* **AIM OF THE EXERCISE**:
Which of the lines below contain the string "last"? Pull each one out of the data.

Data entries:
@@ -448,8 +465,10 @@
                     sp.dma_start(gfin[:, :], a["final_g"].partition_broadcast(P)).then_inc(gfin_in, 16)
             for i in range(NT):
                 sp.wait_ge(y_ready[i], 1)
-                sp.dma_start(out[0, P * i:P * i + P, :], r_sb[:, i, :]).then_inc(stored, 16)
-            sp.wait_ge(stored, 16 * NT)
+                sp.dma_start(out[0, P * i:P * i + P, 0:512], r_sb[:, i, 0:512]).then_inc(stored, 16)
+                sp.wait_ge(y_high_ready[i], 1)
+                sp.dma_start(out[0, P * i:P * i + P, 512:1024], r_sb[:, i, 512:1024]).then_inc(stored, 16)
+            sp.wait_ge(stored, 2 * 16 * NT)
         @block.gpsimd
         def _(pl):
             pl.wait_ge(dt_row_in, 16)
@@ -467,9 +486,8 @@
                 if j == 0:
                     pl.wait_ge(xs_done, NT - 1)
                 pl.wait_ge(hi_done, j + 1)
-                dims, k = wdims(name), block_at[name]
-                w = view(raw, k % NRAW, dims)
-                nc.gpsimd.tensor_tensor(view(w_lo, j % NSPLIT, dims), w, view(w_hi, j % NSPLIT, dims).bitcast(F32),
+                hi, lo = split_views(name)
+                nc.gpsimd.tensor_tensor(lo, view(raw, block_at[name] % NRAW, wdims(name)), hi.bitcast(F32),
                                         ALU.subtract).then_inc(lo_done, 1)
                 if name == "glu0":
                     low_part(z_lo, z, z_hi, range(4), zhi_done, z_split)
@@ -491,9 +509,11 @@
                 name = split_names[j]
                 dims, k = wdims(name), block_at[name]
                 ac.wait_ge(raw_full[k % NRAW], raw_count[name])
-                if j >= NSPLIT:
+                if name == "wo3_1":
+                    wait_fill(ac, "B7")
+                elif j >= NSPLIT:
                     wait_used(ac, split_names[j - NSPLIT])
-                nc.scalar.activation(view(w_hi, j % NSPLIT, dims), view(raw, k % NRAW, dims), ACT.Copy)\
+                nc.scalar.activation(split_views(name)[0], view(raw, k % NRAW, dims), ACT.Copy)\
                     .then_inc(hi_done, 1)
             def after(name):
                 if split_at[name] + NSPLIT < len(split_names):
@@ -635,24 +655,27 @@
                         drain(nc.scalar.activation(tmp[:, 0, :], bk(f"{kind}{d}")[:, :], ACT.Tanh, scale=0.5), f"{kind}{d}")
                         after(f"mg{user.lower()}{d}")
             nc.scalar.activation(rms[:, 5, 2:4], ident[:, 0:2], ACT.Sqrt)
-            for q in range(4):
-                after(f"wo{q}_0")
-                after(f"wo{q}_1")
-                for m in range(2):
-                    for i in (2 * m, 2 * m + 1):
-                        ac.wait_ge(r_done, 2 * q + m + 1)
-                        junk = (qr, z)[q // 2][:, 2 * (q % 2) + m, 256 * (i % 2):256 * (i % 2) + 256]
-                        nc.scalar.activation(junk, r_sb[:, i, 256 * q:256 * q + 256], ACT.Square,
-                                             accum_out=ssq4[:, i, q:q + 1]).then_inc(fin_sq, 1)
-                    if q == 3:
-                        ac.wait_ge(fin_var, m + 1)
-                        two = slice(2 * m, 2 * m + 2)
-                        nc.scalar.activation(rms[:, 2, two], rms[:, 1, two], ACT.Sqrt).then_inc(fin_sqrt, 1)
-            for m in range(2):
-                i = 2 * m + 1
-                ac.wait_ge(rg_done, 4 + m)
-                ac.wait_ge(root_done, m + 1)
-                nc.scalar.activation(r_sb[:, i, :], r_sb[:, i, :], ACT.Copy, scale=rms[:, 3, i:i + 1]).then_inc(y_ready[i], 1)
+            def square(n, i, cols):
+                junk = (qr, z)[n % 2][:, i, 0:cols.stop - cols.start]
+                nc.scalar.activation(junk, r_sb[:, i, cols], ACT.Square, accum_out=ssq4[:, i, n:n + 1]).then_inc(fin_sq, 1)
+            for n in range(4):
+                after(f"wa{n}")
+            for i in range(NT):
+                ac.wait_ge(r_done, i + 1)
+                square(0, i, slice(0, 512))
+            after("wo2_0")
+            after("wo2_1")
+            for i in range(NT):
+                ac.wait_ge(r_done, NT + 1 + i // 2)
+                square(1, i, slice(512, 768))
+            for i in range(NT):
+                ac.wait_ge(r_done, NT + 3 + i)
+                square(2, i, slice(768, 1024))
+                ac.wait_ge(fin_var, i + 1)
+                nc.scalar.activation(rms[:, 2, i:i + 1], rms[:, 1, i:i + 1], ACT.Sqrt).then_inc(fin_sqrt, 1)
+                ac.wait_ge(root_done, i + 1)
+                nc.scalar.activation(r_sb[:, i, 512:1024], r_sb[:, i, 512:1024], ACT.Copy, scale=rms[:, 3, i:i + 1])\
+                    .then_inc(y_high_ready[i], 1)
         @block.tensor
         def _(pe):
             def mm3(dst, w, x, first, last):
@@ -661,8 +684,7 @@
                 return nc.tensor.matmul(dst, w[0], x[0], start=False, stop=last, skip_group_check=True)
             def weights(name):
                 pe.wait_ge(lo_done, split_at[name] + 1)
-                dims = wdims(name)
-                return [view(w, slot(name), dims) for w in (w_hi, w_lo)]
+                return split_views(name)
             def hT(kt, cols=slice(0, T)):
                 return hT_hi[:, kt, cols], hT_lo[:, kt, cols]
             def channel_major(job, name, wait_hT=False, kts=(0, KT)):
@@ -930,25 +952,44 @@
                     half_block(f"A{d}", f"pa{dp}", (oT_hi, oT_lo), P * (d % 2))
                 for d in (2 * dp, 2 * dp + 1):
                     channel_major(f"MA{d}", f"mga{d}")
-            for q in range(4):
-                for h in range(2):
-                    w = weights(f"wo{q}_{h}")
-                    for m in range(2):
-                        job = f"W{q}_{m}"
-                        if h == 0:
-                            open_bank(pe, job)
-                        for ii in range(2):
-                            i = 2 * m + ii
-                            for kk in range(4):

* **RESPONSE TO THIS TASK**:
             def mm3(dst, w, x, first, last):
                 return nc.tensor.matmul(dst, w[0], x[0], start=False, stop=last, skip_group_check=True)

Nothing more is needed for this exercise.